> **TASK**
Count the lines of the data that have the word "writes", then report the number without anything else.

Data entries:
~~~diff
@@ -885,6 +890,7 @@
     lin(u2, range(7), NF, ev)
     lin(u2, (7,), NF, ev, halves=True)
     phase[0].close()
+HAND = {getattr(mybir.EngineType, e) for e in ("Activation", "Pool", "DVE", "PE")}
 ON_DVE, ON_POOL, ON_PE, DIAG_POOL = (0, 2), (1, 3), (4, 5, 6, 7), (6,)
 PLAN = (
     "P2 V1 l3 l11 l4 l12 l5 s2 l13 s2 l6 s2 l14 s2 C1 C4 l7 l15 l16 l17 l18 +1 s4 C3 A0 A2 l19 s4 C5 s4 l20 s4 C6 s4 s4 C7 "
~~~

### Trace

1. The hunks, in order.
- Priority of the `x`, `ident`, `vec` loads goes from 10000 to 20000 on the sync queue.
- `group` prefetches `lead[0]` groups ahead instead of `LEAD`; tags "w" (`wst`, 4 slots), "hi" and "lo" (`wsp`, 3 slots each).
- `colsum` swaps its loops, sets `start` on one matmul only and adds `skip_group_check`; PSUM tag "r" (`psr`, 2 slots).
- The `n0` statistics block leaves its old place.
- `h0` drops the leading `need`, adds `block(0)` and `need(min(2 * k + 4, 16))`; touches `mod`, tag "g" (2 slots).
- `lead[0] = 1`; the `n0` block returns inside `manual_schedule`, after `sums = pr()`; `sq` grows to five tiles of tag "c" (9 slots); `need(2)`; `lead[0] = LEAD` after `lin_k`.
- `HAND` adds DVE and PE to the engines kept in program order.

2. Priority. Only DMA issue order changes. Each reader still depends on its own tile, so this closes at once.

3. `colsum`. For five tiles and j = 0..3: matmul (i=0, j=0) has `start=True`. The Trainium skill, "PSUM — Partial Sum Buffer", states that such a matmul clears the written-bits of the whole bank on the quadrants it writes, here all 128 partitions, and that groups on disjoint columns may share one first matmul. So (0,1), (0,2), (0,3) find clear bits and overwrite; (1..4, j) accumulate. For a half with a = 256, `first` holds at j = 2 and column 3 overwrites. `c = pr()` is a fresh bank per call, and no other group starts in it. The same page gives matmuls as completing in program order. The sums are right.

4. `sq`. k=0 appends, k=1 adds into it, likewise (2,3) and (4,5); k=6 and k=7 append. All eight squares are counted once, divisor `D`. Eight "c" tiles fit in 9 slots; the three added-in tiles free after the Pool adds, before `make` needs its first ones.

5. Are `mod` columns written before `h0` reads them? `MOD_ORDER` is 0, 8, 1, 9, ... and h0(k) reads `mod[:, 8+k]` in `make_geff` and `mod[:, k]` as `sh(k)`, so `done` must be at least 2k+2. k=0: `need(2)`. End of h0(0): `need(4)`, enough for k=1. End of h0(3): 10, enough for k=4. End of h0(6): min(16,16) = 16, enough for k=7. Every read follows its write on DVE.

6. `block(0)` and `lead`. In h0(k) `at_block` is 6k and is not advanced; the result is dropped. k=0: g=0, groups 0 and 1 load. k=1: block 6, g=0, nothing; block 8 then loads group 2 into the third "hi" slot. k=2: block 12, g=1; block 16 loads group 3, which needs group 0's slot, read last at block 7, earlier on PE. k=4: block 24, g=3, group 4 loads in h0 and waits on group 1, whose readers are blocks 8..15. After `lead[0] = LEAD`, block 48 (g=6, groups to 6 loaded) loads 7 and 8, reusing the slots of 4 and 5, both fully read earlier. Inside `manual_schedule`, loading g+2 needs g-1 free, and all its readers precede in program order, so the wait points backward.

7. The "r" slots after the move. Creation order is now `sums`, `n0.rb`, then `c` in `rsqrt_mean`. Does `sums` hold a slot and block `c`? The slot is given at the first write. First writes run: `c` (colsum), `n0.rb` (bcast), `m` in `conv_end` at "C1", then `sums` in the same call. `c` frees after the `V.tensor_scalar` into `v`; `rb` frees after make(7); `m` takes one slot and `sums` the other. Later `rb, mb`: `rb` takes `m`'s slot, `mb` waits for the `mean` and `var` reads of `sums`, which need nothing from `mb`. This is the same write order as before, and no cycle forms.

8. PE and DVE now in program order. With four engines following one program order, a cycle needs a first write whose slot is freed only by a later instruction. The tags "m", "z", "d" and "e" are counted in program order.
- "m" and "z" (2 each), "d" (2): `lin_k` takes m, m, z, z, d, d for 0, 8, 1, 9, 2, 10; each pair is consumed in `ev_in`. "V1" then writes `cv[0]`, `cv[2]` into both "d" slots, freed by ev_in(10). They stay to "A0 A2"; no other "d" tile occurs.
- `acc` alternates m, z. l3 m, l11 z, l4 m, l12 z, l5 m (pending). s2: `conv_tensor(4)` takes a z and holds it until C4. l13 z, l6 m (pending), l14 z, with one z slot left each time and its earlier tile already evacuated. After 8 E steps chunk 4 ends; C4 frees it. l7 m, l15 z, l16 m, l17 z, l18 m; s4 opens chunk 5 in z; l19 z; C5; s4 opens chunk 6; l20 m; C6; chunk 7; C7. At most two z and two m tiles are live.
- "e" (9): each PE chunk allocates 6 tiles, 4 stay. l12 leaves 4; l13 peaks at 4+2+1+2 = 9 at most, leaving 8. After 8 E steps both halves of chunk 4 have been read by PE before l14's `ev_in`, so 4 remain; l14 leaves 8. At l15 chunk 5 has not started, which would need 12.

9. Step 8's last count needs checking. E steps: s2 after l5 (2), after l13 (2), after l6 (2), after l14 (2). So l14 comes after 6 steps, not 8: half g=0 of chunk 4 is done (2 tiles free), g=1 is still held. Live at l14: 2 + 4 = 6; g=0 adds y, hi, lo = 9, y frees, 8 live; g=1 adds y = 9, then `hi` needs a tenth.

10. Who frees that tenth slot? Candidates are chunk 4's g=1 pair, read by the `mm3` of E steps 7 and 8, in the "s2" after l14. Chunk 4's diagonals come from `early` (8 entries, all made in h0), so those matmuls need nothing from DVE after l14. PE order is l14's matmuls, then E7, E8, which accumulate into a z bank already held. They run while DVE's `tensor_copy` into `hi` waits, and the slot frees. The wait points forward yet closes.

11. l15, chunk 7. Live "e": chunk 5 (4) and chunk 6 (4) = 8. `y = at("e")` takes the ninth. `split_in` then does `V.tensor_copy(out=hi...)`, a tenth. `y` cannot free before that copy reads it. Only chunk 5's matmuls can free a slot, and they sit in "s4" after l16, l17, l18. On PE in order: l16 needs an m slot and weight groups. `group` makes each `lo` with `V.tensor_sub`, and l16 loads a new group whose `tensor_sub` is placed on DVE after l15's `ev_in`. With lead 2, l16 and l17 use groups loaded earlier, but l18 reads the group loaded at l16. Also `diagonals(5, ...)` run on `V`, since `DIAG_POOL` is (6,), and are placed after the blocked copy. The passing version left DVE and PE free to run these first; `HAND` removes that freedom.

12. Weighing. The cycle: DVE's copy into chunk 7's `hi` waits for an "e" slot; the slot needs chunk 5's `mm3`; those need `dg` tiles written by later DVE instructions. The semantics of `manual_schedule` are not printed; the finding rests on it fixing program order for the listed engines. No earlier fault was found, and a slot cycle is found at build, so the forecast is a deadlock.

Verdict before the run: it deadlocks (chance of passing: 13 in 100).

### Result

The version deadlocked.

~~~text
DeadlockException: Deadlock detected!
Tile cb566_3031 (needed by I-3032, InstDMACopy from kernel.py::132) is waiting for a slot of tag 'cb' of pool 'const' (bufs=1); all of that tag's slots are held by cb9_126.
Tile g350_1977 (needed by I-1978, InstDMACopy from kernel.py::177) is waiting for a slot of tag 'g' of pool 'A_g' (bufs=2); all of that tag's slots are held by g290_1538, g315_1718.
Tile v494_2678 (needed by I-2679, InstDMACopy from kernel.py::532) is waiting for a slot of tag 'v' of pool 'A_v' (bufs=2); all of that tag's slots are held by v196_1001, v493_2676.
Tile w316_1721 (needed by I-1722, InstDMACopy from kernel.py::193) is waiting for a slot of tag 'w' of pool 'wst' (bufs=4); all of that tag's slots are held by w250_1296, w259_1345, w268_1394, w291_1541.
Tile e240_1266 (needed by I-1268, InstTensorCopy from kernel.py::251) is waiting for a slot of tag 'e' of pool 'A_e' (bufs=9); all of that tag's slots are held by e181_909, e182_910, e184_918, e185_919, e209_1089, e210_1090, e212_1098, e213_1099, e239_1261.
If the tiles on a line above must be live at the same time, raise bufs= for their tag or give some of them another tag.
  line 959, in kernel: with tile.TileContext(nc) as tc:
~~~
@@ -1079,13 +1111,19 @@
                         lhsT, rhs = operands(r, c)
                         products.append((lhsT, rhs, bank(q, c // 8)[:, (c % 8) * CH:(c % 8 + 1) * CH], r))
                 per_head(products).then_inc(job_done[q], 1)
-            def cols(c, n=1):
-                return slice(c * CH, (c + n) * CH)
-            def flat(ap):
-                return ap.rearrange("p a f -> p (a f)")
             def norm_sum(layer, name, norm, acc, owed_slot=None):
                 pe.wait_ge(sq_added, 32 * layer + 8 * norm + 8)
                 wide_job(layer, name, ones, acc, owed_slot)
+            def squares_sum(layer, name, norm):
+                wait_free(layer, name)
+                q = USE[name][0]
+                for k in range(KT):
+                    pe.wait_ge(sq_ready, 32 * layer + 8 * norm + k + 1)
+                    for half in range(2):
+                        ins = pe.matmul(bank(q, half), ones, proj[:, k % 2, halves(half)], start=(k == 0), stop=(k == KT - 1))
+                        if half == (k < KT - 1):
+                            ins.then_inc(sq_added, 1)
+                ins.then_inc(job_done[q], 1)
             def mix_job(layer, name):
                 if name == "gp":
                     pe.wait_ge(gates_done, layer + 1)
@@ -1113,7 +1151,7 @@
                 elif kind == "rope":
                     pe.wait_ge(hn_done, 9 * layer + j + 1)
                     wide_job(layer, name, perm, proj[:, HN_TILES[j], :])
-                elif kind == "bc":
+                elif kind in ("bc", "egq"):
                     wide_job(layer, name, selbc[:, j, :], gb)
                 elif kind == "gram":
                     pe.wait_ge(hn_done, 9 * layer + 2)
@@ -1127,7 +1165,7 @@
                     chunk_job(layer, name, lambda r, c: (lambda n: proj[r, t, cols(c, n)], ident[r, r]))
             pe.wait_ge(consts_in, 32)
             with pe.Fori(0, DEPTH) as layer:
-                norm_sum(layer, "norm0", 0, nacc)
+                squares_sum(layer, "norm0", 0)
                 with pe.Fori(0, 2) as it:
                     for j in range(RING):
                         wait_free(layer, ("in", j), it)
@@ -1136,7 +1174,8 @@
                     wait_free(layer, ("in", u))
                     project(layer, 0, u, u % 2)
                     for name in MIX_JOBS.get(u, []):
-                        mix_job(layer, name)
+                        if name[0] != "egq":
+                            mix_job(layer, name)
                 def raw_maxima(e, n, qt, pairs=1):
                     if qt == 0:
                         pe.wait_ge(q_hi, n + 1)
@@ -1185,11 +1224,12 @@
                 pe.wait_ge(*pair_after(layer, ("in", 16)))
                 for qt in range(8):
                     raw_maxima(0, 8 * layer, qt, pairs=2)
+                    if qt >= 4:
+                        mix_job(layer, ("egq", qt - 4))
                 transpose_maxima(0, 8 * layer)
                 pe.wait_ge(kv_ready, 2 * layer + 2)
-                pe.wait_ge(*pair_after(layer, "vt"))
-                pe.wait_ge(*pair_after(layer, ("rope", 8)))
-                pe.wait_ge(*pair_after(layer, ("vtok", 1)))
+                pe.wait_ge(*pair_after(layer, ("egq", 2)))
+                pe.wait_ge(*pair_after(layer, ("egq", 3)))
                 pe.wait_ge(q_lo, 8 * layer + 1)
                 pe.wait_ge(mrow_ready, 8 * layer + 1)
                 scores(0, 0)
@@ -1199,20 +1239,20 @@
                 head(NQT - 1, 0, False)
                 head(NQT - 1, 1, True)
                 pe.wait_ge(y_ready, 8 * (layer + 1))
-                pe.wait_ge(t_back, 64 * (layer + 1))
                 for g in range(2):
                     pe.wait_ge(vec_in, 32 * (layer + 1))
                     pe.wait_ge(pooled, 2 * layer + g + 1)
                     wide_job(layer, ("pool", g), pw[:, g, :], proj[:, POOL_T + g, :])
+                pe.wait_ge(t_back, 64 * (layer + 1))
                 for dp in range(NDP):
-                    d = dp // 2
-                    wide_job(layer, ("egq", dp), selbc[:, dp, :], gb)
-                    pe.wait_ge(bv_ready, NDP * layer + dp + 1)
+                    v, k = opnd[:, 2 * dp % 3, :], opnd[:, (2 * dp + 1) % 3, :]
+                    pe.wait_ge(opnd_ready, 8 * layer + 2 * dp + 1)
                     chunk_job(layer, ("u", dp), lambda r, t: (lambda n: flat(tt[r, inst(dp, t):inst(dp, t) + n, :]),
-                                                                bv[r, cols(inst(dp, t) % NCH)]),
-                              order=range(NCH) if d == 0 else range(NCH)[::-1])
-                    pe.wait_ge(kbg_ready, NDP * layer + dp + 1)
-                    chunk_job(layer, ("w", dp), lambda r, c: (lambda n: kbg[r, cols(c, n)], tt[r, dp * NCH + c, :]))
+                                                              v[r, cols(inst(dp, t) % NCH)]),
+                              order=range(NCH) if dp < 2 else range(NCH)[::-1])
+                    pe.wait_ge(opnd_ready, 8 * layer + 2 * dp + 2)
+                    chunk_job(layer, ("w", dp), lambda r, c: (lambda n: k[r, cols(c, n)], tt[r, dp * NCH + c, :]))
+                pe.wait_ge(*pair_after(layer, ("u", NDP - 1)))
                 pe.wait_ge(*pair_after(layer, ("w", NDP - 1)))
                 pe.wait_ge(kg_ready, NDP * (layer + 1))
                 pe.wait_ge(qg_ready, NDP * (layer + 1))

> **SOLUTION**
3